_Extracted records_
-=-=-
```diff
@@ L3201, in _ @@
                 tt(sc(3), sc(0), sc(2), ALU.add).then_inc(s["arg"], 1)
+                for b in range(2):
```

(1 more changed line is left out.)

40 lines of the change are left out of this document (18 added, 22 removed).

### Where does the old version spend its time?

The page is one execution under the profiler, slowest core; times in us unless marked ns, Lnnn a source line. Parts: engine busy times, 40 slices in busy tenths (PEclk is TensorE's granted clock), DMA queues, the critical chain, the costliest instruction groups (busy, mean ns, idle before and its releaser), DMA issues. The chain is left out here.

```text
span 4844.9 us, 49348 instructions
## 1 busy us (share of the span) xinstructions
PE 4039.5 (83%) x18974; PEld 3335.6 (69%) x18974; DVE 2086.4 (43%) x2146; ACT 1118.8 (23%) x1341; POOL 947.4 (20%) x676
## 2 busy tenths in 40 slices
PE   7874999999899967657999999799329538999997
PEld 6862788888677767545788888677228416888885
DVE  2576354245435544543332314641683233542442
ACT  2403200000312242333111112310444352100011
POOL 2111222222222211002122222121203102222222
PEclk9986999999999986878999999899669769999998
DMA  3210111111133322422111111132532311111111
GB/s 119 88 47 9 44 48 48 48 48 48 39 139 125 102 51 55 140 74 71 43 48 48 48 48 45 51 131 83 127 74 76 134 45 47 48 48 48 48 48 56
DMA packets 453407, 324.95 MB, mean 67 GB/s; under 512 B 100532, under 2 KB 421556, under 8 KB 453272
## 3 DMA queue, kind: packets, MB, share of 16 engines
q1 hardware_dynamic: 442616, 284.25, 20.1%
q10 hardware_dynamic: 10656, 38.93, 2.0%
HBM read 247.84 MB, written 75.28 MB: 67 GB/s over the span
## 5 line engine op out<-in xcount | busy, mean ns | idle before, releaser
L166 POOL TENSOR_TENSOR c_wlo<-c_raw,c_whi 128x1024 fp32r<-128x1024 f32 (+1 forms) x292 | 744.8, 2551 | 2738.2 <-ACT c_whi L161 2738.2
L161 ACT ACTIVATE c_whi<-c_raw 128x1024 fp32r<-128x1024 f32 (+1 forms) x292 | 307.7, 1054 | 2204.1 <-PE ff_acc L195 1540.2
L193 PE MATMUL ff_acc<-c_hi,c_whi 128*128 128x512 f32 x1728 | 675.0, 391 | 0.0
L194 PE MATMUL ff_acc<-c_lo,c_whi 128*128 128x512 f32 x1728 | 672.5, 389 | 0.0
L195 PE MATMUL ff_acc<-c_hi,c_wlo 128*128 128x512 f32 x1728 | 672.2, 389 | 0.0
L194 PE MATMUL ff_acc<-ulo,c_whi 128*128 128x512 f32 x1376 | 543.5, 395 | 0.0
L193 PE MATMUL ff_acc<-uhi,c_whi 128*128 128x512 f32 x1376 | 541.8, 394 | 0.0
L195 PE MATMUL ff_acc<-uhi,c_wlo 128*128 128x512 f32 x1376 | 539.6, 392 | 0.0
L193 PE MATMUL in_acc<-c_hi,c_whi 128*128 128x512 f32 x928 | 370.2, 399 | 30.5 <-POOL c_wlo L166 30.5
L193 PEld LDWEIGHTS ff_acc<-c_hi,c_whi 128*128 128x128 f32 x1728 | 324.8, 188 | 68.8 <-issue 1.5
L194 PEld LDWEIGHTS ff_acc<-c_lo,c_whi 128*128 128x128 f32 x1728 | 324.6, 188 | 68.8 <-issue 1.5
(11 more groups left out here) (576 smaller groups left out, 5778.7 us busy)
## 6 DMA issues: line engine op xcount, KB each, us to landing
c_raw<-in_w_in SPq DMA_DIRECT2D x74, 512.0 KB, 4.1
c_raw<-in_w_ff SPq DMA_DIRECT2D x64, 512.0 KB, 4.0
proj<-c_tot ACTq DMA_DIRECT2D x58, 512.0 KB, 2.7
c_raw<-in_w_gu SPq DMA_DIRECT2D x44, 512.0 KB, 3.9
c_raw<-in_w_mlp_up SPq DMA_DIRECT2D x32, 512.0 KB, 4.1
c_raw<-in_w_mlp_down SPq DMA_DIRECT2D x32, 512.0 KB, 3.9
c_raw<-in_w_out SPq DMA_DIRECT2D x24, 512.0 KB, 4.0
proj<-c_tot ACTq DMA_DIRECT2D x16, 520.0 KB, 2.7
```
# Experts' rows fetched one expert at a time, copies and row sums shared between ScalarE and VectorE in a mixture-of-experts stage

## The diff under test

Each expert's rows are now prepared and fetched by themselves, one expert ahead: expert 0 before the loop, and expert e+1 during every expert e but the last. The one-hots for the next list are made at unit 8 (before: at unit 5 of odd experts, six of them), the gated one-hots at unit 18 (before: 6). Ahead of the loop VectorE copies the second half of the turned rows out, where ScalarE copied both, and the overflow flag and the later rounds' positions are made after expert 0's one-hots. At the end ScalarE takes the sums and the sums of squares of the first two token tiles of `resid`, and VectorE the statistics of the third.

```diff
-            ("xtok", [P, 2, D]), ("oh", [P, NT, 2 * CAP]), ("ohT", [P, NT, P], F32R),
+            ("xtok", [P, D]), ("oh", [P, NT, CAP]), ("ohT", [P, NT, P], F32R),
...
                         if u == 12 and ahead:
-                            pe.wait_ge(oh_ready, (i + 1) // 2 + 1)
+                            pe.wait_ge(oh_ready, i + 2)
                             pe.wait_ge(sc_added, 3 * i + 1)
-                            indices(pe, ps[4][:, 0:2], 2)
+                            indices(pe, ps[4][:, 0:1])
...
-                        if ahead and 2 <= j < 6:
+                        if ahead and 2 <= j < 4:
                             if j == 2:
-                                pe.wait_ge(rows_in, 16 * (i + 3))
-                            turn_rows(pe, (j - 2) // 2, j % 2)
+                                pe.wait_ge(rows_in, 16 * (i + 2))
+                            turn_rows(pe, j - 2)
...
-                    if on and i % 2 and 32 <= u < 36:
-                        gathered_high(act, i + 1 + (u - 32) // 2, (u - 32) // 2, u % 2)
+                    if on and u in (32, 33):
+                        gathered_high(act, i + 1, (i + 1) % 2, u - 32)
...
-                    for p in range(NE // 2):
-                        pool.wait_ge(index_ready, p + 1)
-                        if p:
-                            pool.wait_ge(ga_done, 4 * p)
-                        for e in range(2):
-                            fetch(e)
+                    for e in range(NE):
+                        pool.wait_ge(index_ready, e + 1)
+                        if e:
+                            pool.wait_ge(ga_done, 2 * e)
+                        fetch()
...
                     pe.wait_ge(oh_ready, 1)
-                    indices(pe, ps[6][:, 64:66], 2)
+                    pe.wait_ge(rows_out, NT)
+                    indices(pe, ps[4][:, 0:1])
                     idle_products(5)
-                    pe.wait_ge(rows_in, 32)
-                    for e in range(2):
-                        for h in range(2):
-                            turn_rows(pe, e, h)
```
-=-=-
_Activity_
Line by line, restate the data exactly.

_Output of the task_
```diff
@@ L3201, in _ @@
                 tt(sc(3), sc(0), sc(2), ALU.add).then_inc(s["arg"], 1)
+                for b in range(2):
```

(1 more changed line is left out.)

40 lines of the change are left out of this document (18 added, 22 removed).

### Where does the old version spend its time?

The page is one execution under the profiler, slowest core; times in us unless marked ns, Lnnn a source line. Parts: engine busy times, 40 slices in busy tenths (PEclk is TensorE's granted clock), DMA queues, the critical chain, the costliest instruction groups (busy, mean ns, idle before and its releaser), DMA issues. The chain is left out here.

```text
span 4844.9 us, 49348 instructions
## 1 busy us (share of the span) xinstructions
PE 4039.5 (83%) x18974; PEld 3335.6 (69%) x18974; DVE 2086.4 (43%) x2146; ACT 1118.8 (23%) x1341; POOL 947.4 (20%) x676
## 2 busy tenths in 40 slices
PE   7874999999899967657999999799329538999997
PEld 6862788888677767545788888677228416888885
DVE  2576354245435544543332314641683233542442
ACT  2403200000312242333111112310444352100011
POOL 2111222222222211002122222121203102222222
PEclk9986999999999986878999999899669769999998
DMA  3210111111133322422111111132532311111111
GB/s 119 88 47 9 44 48 48 48 48 48 39 139 125 102 51 55 140 74 71 43 48 48 48 48 45 51 131 83 127 74 76 134 45 47 48 48 48 48 48 56
DMA packets 453407, 324.95 MB, mean 67 GB/s; under 512 B 100532, under 2 KB 421556, under 8 KB 453272
## 3 DMA queue, kind: packets, MB, share of 16 engines
q1 hardware_dynamic: 442616, 284.25, 20.1%
q10 hardware_dynamic: 10656, 38.93, 2.0%
HBM read 247.84 MB, written 75.28 MB: 67 GB/s over the span
## 5 line engine op out<-in xcount | busy, mean ns | idle before, releaser
L166 POOL TENSOR_TENSOR c_wlo<-c_raw,c_whi 128x1024 fp32r<-128x1024 f32 (+1 forms) x292 | 744.8, 2551 | 2738.2 <-ACT c_whi L161 2738.2
L161 ACT ACTIVATE c_whi<-c_raw 128x1024 fp32r<-128x1024 f32 (+1 forms) x292 | 307.7, 1054 | 2204.1 <-PE ff_acc L195 1540.2
L193 PE MATMUL ff_acc<-c_hi,c_whi 128*128 128x512 f32 x1728 | 675.0, 391 | 0.0
L194 PE MATMUL ff_acc<-c_lo,c_whi 128*128 128x512 f32 x1728 | 672.5, 389 | 0.0
L195 PE MATMUL ff_acc<-c_hi,c_wlo 128*128 128x512 f32 x1728 | 672.2, 389 | 0.0
L194 PE MATMUL ff_acc<-ulo,c_whi 128*128 128x512 f32 x1376 | 543.5, 395 | 0.0
L193 PE MATMUL ff_acc<-uhi,c_whi 128*128 128x512 f32 x1376 | 541.8, 394 | 0.0
L195 PE MATMUL ff_acc<-uhi,c_wlo 128*128 128x512 f32 x1376 | 539.6, 392 | 0.0
L193 PE MATMUL in_acc<-c_hi,c_whi 128*128 128x512 f32 x928 | 370.2, 399 | 30.5 <-POOL c_wlo L166 30.5
L193 PEld LDWEIGHTS ff_acc<-c_hi,c_whi 128*128 128x128 f32 x1728 | 324.8, 188 | 68.8 <-issue 1.5
L194 PEld LDWEIGHTS ff_acc<-c_lo,c_whi 128*128 128x128 f32 x1728 | 324.6, 188 | 68.8 <-issue 1.5
(11 more groups left out here) (576 smaller groups left out, 5778.7 us busy)
## 6 DMA issues: line engine op xcount, KB each, us to landing
c_raw<-in_w_in SPq DMA_DIRECT2D x74, 512.0 KB, 4.1
c_raw<-in_w_ff SPq DMA_DIRECT2D x64, 512.0 KB, 4.0
proj<-c_tot ACTq DMA_DIRECT2D x58, 512.0 KB, 2.7
c_raw<-in_w_gu SPq DMA_DIRECT2D x44, 512.0 KB, 3.9
c_raw<-in_w_mlp_up SPq DMA_DIRECT2D x32, 512.0 KB, 4.1
c_raw<-in_w_mlp_down SPq DMA_DIRECT2D x32, 512.0 KB, 3.9
c_raw<-in_w_out SPq DMA_DIRECT2D x24, 512.0 KB, 4.0
proj<-c_tot ACTq DMA_DIRECT2D x16, 520.0 KB, 2.7
```
# Experts' rows fetched one expert at a time, copies and row sums shared between ScalarE and VectorE in a mixture-of-experts stage

## The diff under test

Each expert's rows are now prepared and fetched by themselves, one expert ahead: expert 0 before the loop, and expert e+1 during every expert e but the last. The one-hots for the next list are made at unit 8 (before: at unit 5 of odd experts, six of them), the gated one-hots at unit 18 (before: 6). Ahead of the loop VectorE copies the second half of the turned rows out, where ScalarE copied both, and the overflow flag and the later rounds' positions are made after expert 0's one-hots. At the end ScalarE takes the sums and the sums of squares of the first two token tiles of `resid`, and VectorE the statistics of the third.

```diff
-            ("xtok", [P, 2, D]), ("oh", [P, NT, 2 * CAP]), ("ohT", [P, NT, P], F32R),
+            ("xtok", [P, D]), ("oh", [P, NT, CAP]), ("ohT", [P, NT, P], F32R),
...
                         if u == 12 and ahead:
-                            pe.wait_ge(oh_ready, (i + 1) // 2 + 1)
+                            pe.wait_ge(oh_ready, i + 2)
                             pe.wait_ge(sc_added, 3 * i + 1)
-                            indices(pe, ps[4][:, 0:2], 2)
+                            indices(pe, ps[4][:, 0:1])
...
-                        if ahead and 2 <= j < 6:
+                        if ahead and 2 <= j < 4:
                             if j == 2:
-                                pe.wait_ge(rows_in, 16 * (i + 3))
-                            turn_rows(pe, (j - 2) // 2, j % 2)
+                                pe.wait_ge(rows_in, 16 * (i + 2))
+                            turn_rows(pe, j - 2)
...
-                    if on and i % 2 and 32 <= u < 36:
-                        gathered_high(act, i + 1 + (u - 32) // 2, (u - 32) // 2, u % 2)
+                    if on and u in (32, 33):
+                        gathered_high(act, i + 1, (i + 1) % 2, u - 32)
...
-                    for p in range(NE // 2):
-                        pool.wait_ge(index_ready, p + 1)
-                        if p:
-                            pool.wait_ge(ga_done, 4 * p)
-                        for e in range(2):
-                            fetch(e)
+                    for e in range(NE):
+                        pool.wait_ge(index_ready, e + 1)
+                        if e:
+                            pool.wait_ge(ga_done, 2 * e)
+                        fetch()
...
                     pe.wait_ge(oh_ready, 1)
-                    indices(pe, ps[6][:, 64:66], 2)
+                    pe.wait_ge(rows_out, NT)
+                    indices(pe, ps[4][:, 0:1])
                     idle_products(5)
-                    pe.wait_ge(rows_in, 32)
-                    for e in range(2):
-                        for h in range(2):
-                            turn_rows(pe, e, h)
```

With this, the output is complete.